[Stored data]
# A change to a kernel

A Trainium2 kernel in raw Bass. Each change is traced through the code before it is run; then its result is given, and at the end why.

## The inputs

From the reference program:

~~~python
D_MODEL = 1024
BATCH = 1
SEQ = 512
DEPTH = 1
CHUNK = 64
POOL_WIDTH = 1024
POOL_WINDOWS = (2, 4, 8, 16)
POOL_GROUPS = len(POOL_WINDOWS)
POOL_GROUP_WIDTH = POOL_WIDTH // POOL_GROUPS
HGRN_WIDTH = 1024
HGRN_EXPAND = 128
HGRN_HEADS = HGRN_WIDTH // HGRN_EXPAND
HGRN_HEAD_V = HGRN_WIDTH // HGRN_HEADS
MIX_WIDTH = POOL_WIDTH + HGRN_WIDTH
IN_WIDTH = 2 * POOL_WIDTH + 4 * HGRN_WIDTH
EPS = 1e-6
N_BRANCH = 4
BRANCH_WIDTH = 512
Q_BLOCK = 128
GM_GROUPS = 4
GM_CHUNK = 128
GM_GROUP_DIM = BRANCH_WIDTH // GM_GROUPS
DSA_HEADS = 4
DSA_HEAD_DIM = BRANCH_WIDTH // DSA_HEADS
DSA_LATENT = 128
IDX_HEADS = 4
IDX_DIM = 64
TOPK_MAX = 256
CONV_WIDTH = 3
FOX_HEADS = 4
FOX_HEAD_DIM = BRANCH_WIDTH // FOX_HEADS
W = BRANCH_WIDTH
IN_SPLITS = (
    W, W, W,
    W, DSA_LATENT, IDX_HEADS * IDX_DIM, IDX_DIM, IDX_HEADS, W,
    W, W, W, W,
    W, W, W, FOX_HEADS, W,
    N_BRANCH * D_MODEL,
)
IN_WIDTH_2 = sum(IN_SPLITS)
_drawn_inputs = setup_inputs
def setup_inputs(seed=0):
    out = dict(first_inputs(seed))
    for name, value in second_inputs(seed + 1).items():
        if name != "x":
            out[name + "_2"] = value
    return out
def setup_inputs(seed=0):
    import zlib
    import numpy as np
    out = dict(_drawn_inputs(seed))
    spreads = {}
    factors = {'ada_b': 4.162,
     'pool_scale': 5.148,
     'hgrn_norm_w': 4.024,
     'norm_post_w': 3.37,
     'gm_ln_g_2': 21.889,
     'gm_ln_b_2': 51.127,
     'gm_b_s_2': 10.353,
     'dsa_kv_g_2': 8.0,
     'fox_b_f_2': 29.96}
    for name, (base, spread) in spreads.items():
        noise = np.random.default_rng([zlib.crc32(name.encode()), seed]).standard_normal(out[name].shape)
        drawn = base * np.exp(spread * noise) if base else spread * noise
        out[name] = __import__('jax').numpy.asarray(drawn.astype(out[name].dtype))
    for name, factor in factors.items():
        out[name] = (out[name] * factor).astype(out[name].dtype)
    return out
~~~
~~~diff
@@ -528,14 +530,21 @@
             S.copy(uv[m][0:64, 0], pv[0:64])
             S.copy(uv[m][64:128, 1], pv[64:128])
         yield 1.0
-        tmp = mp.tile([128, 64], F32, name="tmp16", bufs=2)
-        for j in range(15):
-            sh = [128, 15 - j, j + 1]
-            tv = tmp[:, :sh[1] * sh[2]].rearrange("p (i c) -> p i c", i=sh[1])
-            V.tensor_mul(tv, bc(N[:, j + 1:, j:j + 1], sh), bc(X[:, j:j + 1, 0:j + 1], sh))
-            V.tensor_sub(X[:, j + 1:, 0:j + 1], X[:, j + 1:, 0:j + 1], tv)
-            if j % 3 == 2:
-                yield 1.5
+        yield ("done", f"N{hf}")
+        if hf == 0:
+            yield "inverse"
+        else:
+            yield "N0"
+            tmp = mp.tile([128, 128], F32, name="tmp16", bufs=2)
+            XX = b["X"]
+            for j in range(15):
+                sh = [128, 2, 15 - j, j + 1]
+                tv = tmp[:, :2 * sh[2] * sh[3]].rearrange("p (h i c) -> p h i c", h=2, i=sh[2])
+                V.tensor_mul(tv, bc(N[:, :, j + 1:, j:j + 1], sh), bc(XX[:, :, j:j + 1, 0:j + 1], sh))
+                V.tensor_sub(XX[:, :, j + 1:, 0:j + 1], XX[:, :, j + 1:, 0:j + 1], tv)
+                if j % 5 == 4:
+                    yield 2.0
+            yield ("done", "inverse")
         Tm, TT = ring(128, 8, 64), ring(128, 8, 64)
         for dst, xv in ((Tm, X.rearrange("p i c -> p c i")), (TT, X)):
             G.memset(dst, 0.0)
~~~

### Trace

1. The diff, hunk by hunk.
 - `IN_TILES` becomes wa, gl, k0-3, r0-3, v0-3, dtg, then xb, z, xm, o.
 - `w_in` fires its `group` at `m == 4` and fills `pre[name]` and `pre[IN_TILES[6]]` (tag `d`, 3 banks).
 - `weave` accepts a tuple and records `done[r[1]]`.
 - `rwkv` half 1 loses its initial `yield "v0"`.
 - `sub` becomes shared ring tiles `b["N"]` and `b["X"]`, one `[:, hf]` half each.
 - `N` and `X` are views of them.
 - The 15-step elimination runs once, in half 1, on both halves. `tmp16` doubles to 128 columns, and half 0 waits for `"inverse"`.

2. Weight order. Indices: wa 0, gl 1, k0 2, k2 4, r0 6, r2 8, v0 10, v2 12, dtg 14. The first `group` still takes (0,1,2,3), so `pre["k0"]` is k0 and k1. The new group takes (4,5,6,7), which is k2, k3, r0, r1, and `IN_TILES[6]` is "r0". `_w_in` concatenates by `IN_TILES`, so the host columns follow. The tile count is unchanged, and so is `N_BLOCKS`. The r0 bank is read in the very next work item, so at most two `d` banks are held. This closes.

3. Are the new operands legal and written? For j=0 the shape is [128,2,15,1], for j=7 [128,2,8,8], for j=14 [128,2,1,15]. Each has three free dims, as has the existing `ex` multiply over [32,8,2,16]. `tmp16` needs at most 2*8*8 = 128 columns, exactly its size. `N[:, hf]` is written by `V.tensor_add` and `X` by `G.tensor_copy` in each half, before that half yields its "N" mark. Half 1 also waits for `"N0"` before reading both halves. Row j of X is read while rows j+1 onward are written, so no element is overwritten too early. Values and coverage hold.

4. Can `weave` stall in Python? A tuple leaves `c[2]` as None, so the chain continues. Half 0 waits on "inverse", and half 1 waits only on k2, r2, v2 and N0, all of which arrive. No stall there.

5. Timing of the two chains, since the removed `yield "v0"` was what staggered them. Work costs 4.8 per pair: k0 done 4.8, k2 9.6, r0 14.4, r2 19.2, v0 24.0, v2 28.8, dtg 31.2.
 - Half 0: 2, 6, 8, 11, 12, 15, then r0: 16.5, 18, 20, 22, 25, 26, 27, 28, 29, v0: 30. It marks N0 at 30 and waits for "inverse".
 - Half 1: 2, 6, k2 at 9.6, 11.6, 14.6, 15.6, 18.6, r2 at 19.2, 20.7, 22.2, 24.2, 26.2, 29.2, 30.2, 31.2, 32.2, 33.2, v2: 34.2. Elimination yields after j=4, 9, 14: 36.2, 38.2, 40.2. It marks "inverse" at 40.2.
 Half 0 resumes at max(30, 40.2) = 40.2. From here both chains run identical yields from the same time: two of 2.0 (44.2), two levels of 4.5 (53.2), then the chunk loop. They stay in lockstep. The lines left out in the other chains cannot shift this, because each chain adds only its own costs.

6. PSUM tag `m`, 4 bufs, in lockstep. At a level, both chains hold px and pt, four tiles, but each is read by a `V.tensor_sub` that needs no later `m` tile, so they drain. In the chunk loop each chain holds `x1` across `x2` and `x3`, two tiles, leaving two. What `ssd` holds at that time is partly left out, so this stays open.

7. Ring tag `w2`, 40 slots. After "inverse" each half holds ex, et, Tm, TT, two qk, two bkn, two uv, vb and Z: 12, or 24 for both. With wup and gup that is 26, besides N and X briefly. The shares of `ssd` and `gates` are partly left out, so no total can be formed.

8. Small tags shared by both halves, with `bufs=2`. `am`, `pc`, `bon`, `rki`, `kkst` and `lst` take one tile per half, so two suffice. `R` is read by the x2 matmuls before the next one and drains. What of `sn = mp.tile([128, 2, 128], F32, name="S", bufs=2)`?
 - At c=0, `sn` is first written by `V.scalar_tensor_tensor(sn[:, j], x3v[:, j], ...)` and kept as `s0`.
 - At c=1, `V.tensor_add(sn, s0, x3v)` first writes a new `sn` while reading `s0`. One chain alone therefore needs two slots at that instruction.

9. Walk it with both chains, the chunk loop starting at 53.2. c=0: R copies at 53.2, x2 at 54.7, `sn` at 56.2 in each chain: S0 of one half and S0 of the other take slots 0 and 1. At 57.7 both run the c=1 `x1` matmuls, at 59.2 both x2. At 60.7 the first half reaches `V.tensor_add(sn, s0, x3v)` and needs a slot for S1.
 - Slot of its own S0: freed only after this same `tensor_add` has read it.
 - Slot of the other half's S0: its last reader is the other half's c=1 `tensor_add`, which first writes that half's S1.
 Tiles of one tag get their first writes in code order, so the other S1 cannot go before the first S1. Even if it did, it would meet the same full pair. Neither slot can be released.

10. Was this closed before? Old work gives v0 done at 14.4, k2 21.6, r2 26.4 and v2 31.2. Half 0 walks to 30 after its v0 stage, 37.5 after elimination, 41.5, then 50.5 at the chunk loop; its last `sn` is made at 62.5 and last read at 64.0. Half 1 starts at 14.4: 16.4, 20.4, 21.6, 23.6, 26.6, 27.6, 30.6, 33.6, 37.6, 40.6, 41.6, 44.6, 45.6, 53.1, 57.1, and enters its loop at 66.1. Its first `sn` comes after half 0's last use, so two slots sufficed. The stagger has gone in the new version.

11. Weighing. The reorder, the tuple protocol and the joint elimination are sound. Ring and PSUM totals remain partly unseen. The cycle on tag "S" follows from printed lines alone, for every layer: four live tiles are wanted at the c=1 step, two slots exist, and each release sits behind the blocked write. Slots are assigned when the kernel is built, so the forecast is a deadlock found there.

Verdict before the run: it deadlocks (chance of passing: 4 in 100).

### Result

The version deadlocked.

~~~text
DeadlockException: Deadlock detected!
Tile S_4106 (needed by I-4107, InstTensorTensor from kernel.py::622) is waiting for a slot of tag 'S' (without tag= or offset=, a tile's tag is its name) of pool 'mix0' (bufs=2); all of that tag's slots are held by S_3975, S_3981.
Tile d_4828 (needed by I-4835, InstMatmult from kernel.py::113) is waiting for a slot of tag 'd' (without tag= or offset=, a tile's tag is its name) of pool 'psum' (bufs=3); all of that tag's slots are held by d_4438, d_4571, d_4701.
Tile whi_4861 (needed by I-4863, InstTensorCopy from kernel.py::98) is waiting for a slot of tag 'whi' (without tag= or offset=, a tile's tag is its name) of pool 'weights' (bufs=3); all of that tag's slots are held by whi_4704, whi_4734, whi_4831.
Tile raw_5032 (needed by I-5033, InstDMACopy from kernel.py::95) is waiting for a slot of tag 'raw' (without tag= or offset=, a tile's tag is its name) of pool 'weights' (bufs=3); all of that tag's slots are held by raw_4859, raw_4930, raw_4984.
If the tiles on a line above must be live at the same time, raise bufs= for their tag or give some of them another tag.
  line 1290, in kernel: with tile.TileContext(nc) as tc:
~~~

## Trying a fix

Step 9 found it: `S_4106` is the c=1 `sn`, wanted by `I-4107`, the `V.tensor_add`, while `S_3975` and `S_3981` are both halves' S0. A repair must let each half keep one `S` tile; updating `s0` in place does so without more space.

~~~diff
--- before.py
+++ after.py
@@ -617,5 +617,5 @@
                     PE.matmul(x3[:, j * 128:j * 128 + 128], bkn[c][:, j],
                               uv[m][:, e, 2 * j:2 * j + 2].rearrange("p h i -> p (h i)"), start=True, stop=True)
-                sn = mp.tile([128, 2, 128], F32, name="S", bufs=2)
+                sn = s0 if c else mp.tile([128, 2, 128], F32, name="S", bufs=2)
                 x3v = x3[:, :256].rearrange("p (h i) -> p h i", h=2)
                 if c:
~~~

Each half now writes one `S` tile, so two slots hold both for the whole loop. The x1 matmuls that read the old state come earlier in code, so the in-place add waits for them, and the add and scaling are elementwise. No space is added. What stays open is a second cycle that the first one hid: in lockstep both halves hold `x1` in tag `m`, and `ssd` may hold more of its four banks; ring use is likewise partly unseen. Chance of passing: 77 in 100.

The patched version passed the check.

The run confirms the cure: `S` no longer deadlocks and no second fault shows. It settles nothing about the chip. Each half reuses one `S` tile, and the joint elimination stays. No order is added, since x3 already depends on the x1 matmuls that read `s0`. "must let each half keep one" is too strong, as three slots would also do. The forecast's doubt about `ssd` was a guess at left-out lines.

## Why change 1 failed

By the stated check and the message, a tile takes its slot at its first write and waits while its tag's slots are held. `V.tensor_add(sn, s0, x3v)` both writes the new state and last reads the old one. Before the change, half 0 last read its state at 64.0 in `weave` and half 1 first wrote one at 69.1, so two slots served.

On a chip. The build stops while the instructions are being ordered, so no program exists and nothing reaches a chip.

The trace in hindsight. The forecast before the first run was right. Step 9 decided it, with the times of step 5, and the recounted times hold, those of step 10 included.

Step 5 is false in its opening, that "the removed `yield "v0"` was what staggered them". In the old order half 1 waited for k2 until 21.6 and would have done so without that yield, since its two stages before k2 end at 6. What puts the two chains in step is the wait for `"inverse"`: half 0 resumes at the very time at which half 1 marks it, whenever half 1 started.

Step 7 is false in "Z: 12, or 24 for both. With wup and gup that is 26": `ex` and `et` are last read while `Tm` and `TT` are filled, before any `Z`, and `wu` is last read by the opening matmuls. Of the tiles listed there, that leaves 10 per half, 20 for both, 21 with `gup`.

## PROBLEM REQUIREMENTS:
Copy only this part of the entries above: the line with "2. Weight order.", the line with "No stall there.", and the lines between, all exactly as written.

## SOLUTION FOR THIS PROBLEM:
2. Weight order. Indices: wa 0, gl 1, k0 2, k2 4, r0 6, r2 8, v0 10, v2 12, dtg 14. The first `group` still takes (0,1,2,3), so `pre["k0"]` is k0 and k1. The new group takes (4,5,6,7), which is k2, k3, r0, r1, and `IN_TILES[6]` is "r0". `_w_in` concatenates by `IN_TILES`, so the host columns follow. The tile count is unchanged, and so is `N_BLOCKS`. The r0 bank is read in the very next work item, so at most two `d` banks are held. This closes.

3. Are the new operands legal and written? For j=0 the shape is [128,2,15,1], for j=7 [128,2,8,8], for j=14 [128,2,1,15]. Each has three free dims, as has the existing `ex` multiply over [32,8,2,16]. `tmp16` needs at most 2*8*8 = 128 columns, exactly its size. `N[:, hf]` is written by `V.tensor_add` and `X` by `G.tensor_copy` in each half, before that half yields its "N" mark. Half 1 also waits for `"N0"` before reading both halves. Row j of X is read while rows j+1 onward are written, so no element is overwritten too early. Values and coverage hold.

4. Can `weave` stall in Python? A tuple leaves `c[2]` as None, so the chain continues. Half 0 waits on "inverse", and half 1 waits only on k2, r2, v2 and N0, all of which arrive. No stall there.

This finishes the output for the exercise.